ENTRIES PROVIDED:

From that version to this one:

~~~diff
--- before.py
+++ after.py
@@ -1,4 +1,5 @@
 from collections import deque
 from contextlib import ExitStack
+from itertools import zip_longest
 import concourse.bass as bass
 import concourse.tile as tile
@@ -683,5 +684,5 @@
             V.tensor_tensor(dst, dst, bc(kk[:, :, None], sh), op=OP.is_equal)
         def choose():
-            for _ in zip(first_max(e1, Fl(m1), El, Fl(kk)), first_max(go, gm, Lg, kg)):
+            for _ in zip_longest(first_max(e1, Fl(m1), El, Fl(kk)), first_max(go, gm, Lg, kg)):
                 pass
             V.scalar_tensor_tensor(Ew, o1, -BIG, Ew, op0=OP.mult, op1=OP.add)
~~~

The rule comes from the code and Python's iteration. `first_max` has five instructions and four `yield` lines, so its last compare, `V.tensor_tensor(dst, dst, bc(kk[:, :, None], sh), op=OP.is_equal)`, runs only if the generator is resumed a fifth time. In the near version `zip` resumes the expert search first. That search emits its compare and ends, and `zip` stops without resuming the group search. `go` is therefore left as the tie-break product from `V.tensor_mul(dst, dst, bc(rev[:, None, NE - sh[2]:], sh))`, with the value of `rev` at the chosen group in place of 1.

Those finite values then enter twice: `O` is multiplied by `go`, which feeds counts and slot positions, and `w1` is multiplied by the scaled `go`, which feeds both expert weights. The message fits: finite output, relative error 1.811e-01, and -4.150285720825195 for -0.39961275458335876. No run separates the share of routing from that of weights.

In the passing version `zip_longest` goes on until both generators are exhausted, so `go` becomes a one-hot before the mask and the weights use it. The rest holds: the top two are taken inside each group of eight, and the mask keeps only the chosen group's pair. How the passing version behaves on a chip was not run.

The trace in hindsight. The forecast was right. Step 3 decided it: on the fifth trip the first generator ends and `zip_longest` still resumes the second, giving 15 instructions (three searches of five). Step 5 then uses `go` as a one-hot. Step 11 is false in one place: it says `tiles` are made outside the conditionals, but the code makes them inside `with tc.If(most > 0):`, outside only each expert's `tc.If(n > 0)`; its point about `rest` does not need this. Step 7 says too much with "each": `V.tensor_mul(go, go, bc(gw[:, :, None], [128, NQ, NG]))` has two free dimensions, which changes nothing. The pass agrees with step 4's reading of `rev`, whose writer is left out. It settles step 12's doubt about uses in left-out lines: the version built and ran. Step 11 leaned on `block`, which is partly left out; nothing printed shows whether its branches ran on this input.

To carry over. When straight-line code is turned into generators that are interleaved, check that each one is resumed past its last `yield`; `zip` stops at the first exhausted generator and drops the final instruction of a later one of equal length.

--

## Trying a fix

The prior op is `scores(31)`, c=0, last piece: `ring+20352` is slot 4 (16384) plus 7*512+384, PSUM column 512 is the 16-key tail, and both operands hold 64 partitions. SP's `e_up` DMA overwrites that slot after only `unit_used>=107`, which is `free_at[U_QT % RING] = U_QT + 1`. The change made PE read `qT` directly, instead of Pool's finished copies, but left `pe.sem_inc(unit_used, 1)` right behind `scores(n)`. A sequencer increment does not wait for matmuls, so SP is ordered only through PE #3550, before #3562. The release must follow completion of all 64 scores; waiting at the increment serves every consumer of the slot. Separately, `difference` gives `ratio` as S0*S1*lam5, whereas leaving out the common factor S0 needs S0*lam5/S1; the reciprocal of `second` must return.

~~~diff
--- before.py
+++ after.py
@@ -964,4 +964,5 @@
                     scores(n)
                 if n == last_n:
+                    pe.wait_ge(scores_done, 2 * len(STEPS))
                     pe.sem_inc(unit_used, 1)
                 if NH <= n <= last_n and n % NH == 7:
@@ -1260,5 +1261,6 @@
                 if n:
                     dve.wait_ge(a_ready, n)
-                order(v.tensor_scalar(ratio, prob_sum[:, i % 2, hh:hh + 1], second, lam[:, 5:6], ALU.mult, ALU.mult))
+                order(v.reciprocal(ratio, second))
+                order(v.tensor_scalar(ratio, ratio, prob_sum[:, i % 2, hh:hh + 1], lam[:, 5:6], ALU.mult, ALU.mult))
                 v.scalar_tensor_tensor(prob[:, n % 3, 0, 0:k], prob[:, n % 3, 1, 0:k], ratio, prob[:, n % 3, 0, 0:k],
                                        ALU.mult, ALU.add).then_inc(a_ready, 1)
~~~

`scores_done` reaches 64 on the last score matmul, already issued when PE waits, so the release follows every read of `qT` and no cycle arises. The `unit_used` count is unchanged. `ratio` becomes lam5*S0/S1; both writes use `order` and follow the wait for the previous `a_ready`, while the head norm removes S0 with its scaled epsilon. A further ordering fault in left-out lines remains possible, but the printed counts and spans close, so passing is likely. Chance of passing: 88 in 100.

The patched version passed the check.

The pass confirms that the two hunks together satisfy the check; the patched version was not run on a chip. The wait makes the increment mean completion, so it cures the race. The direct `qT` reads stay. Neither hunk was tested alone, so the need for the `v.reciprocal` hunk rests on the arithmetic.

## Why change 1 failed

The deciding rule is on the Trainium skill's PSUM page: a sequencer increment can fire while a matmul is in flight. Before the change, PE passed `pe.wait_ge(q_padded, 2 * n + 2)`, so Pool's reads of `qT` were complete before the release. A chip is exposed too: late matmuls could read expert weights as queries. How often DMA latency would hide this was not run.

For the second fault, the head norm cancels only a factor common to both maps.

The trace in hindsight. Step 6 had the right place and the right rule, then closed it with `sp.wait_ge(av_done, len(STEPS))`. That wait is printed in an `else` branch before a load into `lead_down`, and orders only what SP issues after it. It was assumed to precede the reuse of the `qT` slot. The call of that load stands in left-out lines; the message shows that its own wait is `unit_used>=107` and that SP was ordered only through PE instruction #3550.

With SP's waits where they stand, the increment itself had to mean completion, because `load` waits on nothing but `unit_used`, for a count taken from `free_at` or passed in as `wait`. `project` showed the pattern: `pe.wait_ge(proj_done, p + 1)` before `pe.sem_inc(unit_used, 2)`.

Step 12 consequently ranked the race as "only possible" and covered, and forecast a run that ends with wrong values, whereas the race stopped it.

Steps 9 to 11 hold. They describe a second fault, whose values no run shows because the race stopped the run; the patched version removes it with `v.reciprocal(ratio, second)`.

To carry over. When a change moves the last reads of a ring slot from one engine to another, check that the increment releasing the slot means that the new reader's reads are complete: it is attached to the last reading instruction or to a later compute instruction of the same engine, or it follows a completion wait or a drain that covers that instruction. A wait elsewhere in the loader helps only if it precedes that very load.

TASK INSTRUCTIONS: For each line of the entries that includes "import", show that line.

TASK RESPONSE:
 from collections import deque
 from contextlib import ExitStack
+from itertools import zip_longest
 import concourse.bass as bass
 import concourse.tile as tile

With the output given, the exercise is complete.